» WHAT THE TASK REQUIRES:
Pull out every line below that holds the word "SBUF".

Items listed in a dataset:
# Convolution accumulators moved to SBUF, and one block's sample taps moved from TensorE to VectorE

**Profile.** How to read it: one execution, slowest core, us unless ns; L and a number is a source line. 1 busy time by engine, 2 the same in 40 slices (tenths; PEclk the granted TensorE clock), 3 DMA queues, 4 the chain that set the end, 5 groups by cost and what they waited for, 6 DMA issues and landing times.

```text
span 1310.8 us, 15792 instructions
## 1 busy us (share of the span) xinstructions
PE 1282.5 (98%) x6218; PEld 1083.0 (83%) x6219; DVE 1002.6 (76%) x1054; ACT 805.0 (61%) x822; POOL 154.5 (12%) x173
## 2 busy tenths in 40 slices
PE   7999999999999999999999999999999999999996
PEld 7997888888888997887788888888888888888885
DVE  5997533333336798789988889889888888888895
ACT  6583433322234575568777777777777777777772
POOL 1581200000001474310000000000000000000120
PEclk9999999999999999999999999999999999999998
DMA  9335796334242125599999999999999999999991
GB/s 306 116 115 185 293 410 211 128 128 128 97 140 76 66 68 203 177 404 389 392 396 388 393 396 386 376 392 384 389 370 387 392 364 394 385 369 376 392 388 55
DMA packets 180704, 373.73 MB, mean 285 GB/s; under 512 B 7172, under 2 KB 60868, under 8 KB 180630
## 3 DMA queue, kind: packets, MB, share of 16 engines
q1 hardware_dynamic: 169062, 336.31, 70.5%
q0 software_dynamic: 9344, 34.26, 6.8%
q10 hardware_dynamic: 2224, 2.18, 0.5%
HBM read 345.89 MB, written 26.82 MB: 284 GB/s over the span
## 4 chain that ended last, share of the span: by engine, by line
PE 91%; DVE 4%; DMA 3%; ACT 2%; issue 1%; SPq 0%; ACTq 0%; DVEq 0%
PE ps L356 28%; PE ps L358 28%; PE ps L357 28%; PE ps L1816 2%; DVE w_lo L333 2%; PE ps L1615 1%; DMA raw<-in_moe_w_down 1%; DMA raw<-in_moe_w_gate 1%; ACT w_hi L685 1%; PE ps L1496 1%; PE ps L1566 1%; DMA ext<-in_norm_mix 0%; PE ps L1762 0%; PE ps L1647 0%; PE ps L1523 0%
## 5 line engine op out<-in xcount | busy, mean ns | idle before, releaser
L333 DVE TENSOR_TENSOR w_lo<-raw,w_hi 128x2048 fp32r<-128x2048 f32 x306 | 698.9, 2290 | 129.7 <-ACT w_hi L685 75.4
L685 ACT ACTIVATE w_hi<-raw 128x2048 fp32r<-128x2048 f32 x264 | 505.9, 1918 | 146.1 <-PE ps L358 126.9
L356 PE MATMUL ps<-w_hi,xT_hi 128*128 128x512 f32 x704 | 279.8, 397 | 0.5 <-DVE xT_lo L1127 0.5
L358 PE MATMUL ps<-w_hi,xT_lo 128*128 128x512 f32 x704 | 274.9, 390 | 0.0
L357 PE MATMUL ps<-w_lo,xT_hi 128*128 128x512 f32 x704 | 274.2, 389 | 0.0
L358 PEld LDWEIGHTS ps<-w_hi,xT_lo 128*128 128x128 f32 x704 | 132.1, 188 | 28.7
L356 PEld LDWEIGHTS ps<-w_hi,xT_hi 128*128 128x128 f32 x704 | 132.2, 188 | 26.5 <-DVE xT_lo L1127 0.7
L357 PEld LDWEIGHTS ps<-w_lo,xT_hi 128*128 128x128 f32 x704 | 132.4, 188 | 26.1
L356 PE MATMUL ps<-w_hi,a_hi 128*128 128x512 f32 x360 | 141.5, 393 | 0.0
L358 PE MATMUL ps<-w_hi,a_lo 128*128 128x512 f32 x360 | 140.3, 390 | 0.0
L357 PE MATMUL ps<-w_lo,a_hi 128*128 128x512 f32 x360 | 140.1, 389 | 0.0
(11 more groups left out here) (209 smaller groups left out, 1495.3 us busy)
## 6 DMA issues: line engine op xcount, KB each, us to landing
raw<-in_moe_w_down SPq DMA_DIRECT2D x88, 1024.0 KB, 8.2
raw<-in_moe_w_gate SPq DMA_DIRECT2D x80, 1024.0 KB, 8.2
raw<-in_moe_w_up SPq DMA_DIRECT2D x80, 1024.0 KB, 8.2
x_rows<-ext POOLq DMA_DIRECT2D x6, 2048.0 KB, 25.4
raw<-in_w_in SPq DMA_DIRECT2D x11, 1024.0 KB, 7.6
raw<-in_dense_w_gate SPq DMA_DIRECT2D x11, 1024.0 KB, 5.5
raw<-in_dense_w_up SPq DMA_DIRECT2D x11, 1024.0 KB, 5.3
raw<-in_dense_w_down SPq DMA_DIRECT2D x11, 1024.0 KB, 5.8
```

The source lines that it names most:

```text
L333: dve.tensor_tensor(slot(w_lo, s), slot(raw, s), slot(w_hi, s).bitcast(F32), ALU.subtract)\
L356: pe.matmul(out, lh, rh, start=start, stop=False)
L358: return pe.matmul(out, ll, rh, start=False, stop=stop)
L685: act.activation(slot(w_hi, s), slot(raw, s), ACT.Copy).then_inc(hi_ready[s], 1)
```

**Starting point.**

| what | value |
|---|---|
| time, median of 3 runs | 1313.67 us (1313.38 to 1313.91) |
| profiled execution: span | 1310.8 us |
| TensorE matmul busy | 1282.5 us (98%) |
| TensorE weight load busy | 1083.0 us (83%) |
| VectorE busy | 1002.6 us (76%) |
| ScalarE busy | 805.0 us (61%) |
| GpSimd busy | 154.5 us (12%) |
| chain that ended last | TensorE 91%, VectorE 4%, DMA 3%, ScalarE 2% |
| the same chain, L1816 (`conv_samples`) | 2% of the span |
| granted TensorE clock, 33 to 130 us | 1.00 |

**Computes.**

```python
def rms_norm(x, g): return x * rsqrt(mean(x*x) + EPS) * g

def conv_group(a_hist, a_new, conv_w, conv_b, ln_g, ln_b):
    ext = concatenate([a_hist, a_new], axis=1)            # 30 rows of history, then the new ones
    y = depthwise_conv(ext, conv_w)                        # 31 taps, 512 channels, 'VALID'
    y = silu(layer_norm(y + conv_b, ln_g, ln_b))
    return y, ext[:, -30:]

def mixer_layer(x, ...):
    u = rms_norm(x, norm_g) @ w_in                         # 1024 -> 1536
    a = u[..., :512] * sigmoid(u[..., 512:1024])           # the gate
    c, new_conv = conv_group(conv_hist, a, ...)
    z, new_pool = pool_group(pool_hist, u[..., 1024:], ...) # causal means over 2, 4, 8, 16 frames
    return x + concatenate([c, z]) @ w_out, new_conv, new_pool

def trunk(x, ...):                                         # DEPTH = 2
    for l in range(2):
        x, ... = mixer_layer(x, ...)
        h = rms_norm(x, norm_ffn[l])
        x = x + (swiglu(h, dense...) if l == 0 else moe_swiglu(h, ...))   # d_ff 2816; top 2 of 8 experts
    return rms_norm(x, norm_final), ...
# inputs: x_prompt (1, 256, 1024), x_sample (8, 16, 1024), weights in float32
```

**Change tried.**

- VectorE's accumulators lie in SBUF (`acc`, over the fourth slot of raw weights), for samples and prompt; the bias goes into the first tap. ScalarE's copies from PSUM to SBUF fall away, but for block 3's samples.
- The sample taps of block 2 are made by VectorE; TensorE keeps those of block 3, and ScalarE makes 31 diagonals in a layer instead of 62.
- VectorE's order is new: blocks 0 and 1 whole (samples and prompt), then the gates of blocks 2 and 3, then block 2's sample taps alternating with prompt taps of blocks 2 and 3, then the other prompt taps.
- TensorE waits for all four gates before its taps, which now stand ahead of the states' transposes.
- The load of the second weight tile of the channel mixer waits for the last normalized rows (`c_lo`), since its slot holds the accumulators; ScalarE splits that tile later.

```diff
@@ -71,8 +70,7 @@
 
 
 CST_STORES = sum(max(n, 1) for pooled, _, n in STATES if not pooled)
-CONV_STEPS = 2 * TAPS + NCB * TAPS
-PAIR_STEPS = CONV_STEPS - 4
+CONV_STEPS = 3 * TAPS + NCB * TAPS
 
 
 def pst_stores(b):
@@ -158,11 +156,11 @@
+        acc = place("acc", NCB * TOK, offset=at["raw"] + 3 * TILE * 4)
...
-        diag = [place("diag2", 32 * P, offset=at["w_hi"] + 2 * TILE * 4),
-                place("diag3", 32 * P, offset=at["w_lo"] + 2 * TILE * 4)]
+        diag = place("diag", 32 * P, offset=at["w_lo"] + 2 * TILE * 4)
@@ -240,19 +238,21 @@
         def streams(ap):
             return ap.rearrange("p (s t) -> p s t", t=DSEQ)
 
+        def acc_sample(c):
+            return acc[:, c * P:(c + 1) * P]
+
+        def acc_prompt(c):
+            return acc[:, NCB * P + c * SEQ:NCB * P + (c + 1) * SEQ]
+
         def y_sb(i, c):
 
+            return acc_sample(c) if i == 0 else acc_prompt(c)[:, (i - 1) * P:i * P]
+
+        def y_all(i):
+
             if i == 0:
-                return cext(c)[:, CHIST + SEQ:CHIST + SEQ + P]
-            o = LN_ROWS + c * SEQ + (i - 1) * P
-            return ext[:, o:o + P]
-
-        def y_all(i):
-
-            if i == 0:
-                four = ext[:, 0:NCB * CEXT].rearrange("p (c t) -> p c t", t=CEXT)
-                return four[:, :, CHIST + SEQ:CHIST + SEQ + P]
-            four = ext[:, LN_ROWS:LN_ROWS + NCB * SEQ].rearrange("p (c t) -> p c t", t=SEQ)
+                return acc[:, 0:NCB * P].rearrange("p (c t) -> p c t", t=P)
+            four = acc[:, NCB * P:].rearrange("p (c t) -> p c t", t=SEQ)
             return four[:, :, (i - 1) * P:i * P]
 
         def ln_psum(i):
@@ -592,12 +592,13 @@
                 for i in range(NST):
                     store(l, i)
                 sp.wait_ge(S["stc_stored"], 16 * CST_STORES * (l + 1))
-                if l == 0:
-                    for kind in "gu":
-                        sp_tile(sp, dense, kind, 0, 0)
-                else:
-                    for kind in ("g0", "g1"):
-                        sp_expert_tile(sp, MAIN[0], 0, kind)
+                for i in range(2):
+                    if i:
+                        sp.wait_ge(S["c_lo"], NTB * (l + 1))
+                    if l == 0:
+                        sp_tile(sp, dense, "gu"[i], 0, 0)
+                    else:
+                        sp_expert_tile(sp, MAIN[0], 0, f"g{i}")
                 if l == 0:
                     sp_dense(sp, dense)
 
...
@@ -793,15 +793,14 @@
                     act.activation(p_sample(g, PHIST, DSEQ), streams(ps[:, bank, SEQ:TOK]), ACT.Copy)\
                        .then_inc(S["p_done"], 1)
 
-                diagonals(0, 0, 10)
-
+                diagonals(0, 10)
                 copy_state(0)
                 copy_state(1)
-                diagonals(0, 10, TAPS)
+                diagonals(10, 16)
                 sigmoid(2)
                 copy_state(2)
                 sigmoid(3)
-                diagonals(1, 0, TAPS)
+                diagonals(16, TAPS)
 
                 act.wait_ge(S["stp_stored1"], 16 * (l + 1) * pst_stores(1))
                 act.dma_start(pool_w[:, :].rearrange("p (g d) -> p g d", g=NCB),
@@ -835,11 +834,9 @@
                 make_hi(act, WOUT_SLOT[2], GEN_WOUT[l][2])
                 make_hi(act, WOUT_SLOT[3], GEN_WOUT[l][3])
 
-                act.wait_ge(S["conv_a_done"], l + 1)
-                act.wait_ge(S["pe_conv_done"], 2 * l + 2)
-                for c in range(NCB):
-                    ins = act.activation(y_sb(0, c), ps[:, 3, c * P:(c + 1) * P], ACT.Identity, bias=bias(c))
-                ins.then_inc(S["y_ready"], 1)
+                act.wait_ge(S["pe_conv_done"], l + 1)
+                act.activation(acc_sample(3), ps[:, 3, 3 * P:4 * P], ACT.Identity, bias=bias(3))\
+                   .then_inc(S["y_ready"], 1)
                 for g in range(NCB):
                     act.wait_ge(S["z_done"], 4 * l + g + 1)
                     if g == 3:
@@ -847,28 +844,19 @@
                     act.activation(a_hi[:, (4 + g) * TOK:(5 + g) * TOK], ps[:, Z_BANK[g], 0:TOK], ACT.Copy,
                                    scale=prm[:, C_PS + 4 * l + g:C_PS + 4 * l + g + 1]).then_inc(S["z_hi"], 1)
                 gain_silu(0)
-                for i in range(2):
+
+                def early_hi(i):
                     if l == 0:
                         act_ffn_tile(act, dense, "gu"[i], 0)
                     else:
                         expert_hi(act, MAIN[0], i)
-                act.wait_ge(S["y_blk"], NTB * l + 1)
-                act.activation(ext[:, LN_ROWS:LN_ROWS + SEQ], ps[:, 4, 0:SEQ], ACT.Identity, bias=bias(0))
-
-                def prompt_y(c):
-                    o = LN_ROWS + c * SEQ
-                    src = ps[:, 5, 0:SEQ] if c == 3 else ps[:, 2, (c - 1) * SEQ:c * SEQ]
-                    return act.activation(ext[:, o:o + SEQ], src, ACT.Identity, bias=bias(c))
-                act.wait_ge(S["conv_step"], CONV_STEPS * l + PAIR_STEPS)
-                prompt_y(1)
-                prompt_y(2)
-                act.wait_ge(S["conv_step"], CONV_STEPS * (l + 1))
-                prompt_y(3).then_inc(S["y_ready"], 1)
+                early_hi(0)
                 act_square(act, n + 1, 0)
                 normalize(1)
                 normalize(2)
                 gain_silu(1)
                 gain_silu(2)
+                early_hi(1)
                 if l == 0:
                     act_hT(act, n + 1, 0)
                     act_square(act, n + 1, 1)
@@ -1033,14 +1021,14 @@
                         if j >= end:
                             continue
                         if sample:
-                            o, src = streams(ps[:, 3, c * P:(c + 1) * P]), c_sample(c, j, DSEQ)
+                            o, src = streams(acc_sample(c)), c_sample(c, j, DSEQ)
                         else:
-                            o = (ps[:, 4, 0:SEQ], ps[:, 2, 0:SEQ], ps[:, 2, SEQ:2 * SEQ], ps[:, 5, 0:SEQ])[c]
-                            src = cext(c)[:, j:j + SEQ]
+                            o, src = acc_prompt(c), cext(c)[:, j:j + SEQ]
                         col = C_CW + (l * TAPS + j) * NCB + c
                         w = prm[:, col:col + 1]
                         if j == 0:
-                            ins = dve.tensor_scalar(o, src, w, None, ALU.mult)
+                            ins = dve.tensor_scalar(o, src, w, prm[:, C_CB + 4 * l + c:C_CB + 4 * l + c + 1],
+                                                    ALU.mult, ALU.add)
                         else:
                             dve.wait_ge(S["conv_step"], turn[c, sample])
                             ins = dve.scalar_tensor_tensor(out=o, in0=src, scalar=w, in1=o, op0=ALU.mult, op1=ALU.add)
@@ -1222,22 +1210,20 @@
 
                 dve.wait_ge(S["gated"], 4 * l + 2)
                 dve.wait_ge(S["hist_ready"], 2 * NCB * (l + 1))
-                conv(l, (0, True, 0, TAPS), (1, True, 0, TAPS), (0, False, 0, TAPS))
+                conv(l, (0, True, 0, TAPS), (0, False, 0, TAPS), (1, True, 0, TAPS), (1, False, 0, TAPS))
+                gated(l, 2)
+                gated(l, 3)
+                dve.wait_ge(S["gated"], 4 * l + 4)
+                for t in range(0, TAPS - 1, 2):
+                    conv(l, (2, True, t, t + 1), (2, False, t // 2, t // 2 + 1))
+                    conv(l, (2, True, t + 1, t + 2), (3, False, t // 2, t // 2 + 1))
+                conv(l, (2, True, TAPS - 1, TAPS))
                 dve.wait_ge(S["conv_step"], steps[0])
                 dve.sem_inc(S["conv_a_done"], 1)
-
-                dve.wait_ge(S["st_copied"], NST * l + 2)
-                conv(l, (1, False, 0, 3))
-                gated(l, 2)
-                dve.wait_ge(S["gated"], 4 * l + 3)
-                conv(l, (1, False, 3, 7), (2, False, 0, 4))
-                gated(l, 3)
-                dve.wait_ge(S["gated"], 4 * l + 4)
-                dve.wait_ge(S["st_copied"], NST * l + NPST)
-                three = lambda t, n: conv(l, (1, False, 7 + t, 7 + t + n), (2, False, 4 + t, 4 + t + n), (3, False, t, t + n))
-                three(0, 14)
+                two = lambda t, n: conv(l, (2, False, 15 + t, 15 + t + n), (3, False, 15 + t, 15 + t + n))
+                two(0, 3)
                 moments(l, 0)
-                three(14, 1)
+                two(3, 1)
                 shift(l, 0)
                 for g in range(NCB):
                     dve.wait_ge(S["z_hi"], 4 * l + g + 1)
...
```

» OUTPUT FOR THIS EXERCISE:
# Convolution accumulators moved to SBUF, and one block's sample taps moved from TensorE to VectorE
- VectorE's accumulators lie in SBUF (`acc`, over the fourth slot of raw weights), for samples and prompt; the bias goes into the first tap. ScalarE's copies from PSUM to SBUF fall away, but for block 3's samples.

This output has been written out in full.